_Data for this task_
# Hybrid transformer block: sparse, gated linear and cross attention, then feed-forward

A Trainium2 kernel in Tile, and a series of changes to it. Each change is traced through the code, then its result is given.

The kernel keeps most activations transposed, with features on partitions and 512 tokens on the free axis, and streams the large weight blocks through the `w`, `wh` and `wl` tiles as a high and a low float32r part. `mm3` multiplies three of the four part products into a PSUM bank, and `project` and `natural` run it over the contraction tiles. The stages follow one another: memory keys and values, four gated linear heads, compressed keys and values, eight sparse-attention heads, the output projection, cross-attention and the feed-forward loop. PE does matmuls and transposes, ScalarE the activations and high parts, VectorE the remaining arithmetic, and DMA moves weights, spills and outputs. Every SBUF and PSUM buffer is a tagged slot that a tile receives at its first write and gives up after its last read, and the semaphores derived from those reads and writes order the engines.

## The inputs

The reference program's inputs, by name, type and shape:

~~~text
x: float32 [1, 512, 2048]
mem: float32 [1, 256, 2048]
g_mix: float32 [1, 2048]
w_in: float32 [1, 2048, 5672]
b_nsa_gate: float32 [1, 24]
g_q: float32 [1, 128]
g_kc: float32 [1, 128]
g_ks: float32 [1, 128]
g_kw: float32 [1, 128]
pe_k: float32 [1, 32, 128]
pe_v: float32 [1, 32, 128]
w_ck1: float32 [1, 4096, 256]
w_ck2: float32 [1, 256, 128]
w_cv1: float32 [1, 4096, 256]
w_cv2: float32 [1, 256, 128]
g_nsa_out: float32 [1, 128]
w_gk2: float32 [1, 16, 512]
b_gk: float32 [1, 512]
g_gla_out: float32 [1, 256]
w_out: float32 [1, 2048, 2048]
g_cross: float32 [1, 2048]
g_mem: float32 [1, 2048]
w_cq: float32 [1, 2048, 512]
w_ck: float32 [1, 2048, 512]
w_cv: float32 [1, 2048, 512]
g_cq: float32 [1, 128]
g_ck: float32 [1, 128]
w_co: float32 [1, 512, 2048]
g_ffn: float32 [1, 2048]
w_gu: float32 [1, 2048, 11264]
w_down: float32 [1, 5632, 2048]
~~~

_Task instructions_
Could you transcribe the entries above word for word, from the line with "pe_v: float32 [1, 32, 128]" down to the line with "g_ffn: float32 [1, 2048]", keeping both?

_Output of the task_
pe_v: float32 [1, 32, 128]
w_ck1: float32 [1, 4096, 256]
w_ck2: float32 [1, 256, 128]
w_cv1: float32 [1, 4096, 256]
w_cv2: float32 [1, 256, 128]
g_nsa_out: float32 [1, 128]
w_gk2: float32 [1, 16, 512]
b_gk: float32 [1, 512]
g_gla_out: float32 [1, 256]
w_out: float32 [1, 2048, 2048]
g_cross: float32 [1, 2048]
g_mem: float32 [1, 2048]
w_cq: float32 [1, 2048, 512]
w_ck: float32 [1, 2048, 512]
w_cv: float32 [1, 2048, 512]
g_cq: float32 [1, 128]
g_ck: float32 [1, 128]
w_co: float32 [1, 512, 2048]
g_ffn: float32 [1, 2048]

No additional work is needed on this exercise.